● What is expected
Using the data below, copy out all lines with the word "passes".

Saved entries
■ ■ ■ ■

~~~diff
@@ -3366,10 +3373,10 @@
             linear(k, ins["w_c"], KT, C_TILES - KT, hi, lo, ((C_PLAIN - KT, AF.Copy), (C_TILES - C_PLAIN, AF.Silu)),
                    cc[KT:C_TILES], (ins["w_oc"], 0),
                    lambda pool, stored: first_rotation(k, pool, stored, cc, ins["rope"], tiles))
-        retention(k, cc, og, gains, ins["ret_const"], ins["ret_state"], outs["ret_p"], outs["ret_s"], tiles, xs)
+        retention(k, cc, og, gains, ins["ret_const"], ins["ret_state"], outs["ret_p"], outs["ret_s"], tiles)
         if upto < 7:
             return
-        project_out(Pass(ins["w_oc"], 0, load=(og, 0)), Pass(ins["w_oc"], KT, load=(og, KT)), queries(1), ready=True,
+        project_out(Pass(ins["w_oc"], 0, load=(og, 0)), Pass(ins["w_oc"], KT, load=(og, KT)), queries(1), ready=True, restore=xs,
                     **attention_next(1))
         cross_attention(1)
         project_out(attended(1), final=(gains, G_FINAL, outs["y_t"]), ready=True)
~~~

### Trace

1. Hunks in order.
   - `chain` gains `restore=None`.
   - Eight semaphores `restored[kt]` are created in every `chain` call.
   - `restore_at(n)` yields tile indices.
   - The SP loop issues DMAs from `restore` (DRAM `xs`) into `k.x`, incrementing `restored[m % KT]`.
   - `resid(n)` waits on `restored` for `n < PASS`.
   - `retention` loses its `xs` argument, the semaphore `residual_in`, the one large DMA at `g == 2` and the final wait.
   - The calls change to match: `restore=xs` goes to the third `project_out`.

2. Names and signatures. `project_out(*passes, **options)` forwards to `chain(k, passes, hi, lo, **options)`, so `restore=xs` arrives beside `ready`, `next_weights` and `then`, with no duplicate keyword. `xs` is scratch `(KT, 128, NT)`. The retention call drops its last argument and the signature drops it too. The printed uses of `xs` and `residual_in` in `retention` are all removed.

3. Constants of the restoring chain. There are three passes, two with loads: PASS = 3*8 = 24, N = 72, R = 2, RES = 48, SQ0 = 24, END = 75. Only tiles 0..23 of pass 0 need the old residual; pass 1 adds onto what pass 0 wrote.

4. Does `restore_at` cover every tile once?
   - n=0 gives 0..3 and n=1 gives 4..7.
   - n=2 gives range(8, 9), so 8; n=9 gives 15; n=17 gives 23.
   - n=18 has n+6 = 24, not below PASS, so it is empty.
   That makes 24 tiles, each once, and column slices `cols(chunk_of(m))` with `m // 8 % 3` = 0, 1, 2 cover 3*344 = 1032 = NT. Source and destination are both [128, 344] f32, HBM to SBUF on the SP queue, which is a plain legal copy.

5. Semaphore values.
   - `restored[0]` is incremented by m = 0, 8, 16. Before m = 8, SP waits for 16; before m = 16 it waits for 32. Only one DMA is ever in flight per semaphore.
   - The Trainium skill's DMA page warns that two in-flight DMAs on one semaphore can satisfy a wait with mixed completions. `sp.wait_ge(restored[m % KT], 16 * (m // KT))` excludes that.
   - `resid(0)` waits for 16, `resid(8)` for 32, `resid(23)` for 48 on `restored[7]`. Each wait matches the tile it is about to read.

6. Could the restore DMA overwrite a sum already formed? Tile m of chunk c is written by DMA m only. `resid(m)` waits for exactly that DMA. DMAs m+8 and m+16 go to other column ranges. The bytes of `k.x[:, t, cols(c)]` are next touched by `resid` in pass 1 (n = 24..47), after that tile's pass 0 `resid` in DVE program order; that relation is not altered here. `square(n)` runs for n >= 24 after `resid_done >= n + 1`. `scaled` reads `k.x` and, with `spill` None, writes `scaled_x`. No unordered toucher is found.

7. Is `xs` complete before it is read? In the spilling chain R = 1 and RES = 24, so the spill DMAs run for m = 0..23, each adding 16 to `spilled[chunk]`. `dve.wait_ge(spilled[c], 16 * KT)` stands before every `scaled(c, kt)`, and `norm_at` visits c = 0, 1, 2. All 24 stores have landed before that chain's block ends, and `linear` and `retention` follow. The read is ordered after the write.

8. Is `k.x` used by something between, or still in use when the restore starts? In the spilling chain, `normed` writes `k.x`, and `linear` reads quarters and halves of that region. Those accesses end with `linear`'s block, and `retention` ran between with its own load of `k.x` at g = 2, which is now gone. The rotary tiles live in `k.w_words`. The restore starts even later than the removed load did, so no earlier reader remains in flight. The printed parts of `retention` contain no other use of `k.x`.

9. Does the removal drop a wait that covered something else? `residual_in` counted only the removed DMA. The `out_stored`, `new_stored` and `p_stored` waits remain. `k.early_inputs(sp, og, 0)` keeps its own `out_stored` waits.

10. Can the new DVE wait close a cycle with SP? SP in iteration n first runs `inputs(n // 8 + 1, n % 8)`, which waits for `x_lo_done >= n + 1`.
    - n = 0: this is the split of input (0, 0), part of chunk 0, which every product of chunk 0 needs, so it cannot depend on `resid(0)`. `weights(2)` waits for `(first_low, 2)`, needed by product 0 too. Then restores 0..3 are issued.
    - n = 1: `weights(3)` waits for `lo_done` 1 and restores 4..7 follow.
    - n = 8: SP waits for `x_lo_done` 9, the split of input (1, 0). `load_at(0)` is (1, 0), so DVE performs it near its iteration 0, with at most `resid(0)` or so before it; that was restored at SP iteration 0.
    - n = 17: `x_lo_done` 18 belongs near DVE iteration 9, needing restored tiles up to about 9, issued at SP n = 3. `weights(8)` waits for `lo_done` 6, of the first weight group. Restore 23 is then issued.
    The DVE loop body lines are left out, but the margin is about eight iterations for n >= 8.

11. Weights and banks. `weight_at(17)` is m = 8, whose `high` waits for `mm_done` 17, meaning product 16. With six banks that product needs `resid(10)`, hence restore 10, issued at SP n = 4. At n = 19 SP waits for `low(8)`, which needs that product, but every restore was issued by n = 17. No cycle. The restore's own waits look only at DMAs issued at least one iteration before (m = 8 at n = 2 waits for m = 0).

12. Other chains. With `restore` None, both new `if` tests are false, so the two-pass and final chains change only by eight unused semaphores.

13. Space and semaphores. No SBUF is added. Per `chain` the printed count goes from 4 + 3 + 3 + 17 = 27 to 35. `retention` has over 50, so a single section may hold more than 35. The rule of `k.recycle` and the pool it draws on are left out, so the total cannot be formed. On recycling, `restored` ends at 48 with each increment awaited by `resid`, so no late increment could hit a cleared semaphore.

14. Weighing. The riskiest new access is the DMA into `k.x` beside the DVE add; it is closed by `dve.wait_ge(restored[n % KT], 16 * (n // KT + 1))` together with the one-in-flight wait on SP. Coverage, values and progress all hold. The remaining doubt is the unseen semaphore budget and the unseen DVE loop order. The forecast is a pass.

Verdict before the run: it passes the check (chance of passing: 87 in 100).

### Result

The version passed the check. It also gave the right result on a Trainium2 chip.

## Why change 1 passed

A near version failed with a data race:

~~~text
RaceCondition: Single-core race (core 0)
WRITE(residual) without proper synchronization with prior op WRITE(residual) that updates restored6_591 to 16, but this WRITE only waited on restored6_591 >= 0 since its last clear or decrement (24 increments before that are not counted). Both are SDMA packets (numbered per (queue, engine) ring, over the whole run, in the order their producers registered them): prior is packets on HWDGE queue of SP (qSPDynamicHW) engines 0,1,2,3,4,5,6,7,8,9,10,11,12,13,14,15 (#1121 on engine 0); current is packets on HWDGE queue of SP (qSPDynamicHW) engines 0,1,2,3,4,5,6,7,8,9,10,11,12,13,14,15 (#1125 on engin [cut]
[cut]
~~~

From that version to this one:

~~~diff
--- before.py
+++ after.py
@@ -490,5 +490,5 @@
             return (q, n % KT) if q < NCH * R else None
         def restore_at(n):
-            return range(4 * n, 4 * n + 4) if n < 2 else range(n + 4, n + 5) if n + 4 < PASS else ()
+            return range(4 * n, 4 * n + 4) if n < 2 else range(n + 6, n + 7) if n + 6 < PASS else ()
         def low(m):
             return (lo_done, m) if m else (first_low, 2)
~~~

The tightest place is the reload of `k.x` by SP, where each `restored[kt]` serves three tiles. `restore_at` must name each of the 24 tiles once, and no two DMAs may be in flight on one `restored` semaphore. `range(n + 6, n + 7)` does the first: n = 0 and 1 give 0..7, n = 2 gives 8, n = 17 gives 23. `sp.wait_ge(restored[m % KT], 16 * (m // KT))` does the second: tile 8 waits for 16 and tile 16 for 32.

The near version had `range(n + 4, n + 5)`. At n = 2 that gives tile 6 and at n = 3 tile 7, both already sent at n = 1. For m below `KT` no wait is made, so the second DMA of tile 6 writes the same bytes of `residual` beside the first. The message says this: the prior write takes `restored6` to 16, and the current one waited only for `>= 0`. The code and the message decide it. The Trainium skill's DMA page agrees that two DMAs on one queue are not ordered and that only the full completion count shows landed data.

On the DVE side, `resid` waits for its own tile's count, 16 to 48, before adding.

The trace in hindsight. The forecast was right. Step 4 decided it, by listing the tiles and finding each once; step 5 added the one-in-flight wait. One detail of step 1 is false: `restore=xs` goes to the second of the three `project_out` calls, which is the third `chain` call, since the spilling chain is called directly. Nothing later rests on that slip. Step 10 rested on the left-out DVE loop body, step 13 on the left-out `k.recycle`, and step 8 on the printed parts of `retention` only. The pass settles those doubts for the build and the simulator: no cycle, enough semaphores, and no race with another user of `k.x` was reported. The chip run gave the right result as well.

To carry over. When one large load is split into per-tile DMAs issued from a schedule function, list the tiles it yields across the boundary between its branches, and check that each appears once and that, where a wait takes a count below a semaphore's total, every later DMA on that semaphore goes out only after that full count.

■ ■ ■ ■

● Response below
2. Names and signatures. `project_out(*passes, **options)` forwards to `chain(k, passes, hi, lo, **options)`, so `restore=xs` arrives beside `ready`, `next_weights` and `then`, with no duplicate keyword. `xs` is scratch `(KT, 128, NT)`. The retention call drops its last argument and the signature drops it too. The printed uses of `xs` and `residual_in` in `retention` are all removed.
3. Constants of the restoring chain. There are three passes, two with loads: PASS = 3*8 = 24, N = 72, R = 2, RES = 48, SQ0 = 24, END = 75. Only tiles 0..23 of pass 0 need the old residual; pass 1 adds onto what pass 0 wrote.
Verdict before the run: it passes the check (chance of passing: 87 in 100).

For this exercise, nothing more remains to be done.